→ **Exercise description**:
Using the data below, find how many lines include the word "NSEQ" and report that figure alone.

(Recorded data)

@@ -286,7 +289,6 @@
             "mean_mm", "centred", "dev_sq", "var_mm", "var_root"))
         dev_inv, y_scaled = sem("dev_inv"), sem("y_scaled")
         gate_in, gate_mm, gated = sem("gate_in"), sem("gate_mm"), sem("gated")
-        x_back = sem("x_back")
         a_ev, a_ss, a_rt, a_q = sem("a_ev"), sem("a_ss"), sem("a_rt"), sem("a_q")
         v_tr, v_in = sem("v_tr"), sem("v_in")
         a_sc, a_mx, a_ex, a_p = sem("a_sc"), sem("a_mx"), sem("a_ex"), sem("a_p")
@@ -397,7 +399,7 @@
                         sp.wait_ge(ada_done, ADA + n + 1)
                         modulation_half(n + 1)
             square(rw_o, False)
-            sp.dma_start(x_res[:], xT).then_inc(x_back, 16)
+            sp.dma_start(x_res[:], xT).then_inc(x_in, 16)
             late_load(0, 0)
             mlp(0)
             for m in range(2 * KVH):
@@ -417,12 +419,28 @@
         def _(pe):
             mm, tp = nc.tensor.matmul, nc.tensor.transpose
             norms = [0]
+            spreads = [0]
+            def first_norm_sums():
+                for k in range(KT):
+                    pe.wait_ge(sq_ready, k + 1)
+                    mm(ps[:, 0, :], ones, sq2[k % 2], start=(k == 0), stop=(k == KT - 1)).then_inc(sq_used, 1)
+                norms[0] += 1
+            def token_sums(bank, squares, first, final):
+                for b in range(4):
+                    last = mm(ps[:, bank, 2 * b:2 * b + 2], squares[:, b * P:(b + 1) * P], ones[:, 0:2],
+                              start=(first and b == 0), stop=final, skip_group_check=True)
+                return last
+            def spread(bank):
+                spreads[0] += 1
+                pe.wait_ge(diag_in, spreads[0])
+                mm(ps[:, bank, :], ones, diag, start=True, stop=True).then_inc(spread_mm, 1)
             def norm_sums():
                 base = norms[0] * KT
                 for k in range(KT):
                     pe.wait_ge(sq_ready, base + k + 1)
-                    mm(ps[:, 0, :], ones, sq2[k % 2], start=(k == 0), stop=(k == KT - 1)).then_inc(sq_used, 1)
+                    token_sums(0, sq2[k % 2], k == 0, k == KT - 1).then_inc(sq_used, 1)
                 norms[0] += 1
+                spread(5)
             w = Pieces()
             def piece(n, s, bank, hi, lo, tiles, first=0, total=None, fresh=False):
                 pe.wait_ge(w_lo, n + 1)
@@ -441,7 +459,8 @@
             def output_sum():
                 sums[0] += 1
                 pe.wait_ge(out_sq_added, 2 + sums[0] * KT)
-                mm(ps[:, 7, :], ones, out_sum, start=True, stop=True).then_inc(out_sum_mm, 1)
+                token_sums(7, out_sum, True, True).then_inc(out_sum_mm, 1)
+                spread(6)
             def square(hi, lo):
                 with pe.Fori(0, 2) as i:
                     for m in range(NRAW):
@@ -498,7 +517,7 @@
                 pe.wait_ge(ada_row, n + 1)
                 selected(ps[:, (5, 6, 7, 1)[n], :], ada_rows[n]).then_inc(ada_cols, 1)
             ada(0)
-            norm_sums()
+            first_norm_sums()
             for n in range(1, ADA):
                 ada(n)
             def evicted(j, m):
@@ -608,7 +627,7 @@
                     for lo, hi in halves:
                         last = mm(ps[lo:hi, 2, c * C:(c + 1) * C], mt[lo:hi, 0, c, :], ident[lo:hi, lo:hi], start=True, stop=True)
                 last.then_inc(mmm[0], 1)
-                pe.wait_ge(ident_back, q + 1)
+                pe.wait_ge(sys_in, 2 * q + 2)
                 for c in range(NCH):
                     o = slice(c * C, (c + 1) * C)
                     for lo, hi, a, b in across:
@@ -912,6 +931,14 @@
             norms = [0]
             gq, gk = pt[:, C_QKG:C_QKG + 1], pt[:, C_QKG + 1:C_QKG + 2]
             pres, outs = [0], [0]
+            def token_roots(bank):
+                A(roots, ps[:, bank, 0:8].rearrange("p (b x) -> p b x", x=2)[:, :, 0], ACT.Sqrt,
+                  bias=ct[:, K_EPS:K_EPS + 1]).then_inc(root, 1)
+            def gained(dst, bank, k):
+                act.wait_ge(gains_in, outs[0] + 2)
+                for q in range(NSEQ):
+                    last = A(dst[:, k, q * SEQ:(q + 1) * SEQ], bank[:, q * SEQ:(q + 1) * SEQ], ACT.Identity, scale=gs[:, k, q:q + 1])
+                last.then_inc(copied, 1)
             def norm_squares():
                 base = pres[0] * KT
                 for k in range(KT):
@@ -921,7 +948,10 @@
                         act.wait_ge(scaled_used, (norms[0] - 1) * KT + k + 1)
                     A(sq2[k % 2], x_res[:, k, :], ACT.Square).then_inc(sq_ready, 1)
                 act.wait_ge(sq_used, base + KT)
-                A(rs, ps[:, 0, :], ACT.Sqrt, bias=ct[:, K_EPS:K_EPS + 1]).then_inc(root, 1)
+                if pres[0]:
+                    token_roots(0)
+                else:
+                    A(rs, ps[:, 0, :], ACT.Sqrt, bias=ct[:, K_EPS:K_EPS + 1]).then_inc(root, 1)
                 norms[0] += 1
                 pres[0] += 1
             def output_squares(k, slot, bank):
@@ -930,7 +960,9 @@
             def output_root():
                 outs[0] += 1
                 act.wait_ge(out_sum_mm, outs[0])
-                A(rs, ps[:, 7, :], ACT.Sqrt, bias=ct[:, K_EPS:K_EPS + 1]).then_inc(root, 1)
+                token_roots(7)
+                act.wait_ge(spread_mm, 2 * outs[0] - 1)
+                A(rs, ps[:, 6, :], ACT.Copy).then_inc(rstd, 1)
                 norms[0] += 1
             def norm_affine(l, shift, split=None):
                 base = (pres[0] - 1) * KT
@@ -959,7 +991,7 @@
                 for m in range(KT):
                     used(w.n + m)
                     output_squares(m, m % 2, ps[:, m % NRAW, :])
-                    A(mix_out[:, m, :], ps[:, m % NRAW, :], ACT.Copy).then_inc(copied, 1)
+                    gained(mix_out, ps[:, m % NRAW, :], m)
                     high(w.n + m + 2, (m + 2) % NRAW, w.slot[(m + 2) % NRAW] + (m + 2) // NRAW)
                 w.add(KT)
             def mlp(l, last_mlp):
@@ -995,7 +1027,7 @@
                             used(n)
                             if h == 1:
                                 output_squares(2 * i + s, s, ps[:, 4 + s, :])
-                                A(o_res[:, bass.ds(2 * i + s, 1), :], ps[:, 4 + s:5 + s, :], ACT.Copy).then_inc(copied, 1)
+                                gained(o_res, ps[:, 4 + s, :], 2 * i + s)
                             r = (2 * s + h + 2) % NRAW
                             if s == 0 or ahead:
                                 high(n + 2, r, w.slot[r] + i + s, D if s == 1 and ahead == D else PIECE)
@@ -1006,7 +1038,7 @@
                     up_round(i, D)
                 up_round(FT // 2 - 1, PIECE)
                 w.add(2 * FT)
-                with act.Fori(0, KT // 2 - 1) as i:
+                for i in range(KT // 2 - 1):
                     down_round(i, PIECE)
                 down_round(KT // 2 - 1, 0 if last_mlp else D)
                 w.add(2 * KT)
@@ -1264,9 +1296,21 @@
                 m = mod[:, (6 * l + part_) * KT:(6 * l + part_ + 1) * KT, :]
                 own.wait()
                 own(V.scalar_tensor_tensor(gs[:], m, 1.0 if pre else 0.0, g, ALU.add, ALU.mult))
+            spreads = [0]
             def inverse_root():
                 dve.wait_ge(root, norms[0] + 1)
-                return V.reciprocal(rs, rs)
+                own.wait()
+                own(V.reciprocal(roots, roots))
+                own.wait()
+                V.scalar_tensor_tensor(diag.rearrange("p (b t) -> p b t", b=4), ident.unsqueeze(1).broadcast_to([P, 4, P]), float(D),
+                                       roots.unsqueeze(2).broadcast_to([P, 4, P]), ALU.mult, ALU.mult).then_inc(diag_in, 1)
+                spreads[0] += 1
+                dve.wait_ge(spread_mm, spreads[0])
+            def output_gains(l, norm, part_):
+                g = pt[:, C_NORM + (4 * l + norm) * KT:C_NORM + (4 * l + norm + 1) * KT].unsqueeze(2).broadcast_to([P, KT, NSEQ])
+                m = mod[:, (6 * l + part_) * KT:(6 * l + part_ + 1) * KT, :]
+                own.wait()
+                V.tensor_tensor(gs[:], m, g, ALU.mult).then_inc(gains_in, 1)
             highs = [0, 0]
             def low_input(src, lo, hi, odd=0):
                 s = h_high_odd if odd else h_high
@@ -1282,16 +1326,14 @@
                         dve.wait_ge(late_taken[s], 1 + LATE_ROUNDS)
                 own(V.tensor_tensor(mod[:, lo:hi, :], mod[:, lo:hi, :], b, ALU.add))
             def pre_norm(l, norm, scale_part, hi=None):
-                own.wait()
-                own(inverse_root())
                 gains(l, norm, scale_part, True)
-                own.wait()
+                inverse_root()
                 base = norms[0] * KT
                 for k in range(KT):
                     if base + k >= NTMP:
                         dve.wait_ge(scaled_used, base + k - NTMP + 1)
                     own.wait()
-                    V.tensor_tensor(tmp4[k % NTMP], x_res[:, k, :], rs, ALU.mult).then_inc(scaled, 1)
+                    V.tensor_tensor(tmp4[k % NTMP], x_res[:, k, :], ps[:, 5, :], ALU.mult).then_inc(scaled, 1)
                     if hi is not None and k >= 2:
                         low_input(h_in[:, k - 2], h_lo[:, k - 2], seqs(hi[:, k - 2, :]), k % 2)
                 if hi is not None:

---

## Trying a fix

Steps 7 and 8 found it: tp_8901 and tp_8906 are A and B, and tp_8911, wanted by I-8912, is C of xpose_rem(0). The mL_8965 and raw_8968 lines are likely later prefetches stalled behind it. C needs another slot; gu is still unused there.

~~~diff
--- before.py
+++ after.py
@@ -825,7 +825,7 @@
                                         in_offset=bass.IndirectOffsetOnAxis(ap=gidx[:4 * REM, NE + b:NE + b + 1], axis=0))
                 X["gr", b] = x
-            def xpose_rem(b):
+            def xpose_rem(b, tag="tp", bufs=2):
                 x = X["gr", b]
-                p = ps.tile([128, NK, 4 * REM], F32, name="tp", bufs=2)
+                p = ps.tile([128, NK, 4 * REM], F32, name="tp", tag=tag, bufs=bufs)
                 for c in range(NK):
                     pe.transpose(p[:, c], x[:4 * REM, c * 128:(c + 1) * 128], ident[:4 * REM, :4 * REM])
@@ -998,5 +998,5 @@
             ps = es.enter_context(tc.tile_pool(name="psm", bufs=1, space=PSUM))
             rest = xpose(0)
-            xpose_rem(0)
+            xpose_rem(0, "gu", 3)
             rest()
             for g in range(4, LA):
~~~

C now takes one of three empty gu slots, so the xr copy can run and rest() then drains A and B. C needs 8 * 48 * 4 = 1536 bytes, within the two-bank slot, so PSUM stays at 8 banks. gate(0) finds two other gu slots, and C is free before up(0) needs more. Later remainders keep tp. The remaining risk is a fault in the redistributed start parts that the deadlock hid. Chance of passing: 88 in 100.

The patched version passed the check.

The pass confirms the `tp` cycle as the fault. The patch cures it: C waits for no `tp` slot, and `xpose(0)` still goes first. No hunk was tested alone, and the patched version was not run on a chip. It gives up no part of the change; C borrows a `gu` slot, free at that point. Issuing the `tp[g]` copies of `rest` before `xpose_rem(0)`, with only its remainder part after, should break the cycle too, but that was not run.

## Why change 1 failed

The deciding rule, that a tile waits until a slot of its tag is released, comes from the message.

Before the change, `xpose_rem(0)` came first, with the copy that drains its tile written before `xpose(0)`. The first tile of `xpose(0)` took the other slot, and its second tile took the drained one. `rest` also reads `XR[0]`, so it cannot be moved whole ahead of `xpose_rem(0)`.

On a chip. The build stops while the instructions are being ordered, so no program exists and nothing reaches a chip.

→ **Exercise output**:
2